(Working data Opens)

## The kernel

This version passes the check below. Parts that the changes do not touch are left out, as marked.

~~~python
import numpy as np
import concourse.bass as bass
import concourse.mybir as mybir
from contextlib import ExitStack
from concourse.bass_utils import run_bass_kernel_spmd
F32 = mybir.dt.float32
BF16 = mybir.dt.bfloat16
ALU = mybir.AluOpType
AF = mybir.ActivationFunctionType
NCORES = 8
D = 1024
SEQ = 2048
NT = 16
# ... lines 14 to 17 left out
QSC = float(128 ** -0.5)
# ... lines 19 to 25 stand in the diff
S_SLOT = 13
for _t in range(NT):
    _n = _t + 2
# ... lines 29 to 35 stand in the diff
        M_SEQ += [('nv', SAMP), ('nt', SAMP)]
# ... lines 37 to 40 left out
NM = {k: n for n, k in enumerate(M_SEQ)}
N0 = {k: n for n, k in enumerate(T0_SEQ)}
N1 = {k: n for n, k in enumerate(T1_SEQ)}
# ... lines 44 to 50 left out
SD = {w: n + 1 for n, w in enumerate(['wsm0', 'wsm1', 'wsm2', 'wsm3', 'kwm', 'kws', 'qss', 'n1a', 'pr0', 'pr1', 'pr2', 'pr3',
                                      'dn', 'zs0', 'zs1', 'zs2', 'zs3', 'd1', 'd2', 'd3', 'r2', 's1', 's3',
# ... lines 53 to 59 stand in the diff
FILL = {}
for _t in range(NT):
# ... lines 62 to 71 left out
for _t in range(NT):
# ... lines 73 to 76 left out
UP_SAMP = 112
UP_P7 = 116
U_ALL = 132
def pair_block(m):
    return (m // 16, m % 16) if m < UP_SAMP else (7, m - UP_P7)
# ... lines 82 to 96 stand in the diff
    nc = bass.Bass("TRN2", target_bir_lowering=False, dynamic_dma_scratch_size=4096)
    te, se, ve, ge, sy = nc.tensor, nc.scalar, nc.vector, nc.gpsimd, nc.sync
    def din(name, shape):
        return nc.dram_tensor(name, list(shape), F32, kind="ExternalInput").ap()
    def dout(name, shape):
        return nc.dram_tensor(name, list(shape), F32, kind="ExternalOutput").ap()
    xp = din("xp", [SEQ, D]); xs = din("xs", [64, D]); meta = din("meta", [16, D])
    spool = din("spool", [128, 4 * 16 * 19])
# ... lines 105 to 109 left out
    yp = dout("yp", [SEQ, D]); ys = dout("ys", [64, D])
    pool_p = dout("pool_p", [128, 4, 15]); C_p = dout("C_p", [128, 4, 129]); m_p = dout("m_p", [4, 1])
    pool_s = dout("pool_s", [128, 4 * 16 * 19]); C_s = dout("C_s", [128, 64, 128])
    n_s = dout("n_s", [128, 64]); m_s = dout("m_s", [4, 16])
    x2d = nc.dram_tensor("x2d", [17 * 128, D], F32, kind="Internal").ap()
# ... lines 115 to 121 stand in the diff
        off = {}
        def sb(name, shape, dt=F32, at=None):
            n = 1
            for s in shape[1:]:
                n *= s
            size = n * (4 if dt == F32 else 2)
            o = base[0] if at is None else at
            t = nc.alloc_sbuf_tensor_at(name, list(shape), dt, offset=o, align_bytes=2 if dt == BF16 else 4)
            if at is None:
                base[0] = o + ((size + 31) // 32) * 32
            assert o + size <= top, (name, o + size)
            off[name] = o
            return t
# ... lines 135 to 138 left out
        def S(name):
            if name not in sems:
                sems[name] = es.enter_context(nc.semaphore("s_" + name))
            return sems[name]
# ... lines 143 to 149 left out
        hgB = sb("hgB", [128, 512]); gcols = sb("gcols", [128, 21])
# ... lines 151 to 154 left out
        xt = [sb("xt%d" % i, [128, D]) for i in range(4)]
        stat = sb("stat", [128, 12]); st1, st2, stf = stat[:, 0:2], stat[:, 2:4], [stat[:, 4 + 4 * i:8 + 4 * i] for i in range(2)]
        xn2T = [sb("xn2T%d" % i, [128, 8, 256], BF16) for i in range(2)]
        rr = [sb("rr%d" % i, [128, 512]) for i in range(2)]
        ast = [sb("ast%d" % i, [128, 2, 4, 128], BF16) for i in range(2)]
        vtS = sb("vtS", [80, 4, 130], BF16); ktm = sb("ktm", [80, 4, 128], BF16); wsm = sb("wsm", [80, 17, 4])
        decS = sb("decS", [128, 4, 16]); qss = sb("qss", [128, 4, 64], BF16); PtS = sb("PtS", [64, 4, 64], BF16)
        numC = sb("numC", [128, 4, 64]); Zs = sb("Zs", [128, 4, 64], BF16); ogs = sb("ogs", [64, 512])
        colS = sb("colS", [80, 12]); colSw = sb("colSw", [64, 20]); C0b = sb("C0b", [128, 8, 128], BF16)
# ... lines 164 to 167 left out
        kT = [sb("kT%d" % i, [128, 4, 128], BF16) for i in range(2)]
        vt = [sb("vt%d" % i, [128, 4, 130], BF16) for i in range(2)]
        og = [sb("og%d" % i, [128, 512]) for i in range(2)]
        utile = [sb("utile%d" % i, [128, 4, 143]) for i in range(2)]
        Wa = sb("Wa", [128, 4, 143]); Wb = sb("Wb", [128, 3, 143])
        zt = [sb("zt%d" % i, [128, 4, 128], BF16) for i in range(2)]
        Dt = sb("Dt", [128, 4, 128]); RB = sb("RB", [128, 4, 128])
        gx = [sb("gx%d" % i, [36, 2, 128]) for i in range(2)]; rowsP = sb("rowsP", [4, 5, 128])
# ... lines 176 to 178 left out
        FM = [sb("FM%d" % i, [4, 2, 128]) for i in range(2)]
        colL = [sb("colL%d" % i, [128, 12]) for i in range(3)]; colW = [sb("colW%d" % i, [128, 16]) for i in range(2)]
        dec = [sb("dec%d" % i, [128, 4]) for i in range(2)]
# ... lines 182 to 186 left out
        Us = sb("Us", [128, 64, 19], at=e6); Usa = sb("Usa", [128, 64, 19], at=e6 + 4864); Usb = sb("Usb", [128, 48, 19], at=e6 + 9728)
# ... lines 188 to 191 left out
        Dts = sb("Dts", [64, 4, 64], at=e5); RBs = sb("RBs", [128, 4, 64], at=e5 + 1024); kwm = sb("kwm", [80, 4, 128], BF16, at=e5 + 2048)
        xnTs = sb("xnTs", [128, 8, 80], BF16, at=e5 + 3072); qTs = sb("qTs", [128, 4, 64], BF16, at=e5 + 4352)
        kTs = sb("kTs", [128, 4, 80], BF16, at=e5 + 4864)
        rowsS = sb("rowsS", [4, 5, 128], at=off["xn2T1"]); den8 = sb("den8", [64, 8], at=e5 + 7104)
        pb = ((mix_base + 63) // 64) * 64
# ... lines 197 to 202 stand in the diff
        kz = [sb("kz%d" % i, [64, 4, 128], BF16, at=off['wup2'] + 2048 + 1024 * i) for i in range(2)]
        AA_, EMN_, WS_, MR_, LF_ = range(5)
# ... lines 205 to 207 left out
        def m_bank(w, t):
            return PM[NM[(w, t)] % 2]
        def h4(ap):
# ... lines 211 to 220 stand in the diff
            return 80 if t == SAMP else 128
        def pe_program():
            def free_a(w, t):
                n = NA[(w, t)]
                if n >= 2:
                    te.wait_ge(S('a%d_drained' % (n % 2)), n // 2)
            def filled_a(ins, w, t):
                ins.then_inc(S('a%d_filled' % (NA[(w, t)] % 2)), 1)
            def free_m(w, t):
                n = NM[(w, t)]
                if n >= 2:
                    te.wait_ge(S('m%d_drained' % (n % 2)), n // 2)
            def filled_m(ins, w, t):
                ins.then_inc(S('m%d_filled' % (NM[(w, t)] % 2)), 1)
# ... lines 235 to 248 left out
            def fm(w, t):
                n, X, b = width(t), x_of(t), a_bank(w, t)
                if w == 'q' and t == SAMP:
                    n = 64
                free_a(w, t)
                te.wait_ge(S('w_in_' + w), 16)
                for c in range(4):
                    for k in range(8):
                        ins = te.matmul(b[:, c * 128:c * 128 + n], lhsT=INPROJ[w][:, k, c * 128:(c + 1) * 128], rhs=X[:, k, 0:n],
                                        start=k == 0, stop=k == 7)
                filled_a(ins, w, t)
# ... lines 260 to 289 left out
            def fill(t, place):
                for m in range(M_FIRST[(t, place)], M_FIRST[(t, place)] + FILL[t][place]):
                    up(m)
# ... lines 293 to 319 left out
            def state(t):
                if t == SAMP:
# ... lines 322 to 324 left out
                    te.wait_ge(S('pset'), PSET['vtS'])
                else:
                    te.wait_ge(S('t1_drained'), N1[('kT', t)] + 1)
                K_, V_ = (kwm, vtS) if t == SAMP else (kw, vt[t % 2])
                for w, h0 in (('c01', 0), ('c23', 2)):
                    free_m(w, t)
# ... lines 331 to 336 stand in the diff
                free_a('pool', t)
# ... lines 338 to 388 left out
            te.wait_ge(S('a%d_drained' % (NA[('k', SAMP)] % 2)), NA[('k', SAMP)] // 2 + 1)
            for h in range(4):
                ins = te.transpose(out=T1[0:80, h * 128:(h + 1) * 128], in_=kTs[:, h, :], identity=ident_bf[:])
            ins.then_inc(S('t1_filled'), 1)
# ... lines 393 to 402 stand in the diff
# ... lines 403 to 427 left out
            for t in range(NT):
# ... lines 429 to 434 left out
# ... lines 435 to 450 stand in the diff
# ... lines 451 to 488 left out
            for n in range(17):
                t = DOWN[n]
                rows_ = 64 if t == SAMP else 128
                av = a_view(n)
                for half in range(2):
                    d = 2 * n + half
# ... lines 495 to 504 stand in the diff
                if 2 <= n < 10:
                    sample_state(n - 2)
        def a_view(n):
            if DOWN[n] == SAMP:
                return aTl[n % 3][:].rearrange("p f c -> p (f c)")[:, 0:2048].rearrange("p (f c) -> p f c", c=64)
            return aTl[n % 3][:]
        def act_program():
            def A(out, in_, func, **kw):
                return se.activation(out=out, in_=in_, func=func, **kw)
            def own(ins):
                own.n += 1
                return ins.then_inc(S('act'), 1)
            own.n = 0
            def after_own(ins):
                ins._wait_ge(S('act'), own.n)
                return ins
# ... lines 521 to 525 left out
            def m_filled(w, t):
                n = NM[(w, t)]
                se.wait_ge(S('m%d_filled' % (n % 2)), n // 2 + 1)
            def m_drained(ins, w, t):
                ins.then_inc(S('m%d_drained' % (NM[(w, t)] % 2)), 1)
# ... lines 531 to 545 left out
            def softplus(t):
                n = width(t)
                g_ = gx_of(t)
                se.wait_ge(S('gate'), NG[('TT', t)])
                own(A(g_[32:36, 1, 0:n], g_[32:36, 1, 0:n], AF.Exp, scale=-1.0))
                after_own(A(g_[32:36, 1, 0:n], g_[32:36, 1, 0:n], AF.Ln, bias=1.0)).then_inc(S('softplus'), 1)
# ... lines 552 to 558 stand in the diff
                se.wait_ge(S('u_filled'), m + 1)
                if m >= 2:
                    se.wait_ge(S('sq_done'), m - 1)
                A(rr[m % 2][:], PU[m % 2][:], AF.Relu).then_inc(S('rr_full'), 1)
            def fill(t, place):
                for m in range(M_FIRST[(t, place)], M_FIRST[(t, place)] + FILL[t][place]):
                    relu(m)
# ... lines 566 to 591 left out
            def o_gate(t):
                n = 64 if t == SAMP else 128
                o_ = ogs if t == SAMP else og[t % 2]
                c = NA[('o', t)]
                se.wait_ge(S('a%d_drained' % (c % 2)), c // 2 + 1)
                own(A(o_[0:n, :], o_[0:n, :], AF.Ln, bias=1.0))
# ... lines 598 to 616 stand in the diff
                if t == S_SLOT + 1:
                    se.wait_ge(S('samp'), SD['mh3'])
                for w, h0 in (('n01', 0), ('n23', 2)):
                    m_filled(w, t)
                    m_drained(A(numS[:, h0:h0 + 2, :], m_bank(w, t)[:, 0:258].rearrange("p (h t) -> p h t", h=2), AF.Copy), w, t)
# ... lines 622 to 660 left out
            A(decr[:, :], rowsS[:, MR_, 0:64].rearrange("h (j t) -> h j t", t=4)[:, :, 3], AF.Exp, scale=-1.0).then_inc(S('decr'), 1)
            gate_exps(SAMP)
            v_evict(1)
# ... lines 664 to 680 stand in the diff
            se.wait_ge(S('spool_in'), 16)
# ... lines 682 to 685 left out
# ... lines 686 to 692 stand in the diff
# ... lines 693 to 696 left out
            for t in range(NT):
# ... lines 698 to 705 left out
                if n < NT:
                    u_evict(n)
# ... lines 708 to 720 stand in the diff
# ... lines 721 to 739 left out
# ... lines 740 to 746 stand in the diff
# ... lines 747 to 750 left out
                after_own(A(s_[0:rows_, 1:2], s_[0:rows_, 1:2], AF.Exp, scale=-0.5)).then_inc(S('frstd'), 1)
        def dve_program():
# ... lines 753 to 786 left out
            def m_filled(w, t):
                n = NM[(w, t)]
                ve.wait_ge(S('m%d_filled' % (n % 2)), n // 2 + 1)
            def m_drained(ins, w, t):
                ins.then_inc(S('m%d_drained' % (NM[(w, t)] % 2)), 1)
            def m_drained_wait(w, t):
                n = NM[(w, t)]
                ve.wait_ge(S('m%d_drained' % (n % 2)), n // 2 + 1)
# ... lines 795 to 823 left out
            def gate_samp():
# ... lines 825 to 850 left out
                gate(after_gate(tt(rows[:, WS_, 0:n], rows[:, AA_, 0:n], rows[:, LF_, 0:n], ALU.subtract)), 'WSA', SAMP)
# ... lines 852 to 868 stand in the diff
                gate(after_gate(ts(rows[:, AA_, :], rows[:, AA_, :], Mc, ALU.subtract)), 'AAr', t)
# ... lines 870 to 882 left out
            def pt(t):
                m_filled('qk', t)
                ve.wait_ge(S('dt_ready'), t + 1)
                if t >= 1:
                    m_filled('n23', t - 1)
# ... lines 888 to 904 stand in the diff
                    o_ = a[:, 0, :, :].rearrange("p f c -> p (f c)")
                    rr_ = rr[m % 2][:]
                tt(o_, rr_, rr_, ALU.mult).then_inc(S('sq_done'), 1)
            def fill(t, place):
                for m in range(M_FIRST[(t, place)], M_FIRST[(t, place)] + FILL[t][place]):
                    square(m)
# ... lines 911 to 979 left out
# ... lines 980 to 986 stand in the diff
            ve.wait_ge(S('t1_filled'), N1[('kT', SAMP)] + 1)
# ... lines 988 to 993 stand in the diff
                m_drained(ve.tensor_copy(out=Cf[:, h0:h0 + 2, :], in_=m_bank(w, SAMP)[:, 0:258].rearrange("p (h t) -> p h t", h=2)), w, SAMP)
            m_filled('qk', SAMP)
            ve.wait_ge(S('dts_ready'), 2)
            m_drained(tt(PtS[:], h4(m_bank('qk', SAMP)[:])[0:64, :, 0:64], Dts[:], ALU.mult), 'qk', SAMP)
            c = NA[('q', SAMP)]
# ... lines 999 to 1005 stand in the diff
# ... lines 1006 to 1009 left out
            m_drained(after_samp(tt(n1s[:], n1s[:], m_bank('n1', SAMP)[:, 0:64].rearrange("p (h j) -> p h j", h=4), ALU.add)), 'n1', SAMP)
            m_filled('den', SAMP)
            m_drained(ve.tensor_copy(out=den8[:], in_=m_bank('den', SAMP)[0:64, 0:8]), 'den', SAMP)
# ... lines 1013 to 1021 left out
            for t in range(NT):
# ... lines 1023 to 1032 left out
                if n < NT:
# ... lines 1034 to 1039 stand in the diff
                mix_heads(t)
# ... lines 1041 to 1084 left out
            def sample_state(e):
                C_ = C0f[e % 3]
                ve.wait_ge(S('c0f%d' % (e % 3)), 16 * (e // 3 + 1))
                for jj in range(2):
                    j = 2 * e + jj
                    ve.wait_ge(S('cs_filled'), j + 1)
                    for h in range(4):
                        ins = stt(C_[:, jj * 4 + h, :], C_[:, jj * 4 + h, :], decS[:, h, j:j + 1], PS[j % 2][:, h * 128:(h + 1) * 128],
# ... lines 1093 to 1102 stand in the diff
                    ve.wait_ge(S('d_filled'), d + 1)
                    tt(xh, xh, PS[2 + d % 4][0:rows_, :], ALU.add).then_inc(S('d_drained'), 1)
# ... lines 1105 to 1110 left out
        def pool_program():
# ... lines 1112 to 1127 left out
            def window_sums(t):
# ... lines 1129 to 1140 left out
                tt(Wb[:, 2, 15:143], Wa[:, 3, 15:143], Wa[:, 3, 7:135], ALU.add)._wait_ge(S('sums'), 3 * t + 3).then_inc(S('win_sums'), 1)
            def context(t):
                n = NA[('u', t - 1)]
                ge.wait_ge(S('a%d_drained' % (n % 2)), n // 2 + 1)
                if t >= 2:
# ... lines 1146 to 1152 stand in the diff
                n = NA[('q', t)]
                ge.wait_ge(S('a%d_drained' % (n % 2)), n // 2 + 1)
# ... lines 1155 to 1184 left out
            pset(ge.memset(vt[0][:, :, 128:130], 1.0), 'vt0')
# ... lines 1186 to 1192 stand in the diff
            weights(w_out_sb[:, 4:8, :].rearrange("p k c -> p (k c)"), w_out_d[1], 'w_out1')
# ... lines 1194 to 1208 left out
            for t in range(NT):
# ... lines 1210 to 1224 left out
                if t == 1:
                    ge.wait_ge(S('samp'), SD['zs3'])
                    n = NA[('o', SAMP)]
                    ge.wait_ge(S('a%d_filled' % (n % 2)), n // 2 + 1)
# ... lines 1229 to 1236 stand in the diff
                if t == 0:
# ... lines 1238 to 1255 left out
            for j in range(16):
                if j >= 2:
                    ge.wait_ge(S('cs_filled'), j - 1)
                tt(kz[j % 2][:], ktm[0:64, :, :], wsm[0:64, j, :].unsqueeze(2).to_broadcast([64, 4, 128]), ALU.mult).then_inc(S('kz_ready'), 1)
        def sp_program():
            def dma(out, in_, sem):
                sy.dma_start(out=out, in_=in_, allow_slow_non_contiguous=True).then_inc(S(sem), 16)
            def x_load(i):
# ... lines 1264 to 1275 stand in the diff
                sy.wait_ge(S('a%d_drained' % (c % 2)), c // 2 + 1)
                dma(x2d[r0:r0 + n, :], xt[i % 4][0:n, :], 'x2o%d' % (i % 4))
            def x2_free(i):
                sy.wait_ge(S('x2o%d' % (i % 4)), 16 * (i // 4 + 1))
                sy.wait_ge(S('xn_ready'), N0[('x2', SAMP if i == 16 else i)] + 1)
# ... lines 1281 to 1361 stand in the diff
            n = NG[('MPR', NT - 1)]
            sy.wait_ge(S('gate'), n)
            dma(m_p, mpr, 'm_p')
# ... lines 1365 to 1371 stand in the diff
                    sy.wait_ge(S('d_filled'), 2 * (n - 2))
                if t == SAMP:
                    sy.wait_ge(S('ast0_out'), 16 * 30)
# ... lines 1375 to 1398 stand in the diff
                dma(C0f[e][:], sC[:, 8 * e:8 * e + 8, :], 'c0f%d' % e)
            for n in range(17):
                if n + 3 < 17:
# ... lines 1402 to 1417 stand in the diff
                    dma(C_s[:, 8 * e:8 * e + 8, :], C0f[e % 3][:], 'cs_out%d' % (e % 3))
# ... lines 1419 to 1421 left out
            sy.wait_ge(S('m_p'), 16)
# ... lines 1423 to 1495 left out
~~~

(Working data Closes)
(Working data Opens)

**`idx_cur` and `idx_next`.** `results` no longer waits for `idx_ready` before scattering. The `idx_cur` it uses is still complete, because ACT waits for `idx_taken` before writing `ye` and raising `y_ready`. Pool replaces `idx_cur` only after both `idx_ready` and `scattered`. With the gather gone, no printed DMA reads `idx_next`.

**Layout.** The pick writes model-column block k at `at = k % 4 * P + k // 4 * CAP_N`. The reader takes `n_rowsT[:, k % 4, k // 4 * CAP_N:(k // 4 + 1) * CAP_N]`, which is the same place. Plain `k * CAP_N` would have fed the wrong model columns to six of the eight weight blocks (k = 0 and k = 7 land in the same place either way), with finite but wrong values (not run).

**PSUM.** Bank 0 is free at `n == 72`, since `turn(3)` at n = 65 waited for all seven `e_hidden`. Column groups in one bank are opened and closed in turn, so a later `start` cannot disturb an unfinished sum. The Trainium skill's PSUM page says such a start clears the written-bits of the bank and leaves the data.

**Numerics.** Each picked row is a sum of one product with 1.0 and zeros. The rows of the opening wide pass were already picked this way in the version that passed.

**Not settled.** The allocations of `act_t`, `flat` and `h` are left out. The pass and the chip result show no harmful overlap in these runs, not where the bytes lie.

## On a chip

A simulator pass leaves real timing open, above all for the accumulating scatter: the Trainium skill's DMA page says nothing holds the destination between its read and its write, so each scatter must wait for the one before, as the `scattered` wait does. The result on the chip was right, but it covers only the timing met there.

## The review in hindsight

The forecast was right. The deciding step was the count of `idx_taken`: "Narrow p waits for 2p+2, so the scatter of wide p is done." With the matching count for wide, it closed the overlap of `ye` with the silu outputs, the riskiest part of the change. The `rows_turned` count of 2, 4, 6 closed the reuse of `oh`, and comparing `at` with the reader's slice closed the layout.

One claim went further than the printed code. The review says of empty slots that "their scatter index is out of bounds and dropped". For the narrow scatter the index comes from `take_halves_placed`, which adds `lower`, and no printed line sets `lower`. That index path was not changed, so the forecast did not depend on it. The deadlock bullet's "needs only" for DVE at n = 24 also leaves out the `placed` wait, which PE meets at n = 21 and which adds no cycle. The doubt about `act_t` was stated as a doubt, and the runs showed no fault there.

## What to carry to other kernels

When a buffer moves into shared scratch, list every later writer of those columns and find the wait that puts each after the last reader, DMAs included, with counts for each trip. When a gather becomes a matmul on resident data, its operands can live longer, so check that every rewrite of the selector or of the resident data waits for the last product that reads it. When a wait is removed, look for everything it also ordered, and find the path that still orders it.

(Working data Closes)

[Directions]:
Above are the records. Copy the lines beginning at the one that has "# ... lines 14 to 17 left out" and ending with the one that has "# ... lines 44 to 50 left out", unchanged.

[Solution]:
# ... lines 14 to 17 left out
QSC = float(128 ** -0.5)
# ... lines 19 to 25 stand in the diff
S_SLOT = 13
for _t in range(NT):
    _n = _t + 2
# ... lines 29 to 35 stand in the diff
        M_SEQ += [('nv', SAMP), ('nt', SAMP)]
# ... lines 37 to 40 left out
NM = {k: n for n, k in enumerate(M_SEQ)}
N0 = {k: n for n, k in enumerate(T0_SEQ)}
N1 = {k: n for n, k in enumerate(T1_SEQ)}
# ... lines 44 to 50 left out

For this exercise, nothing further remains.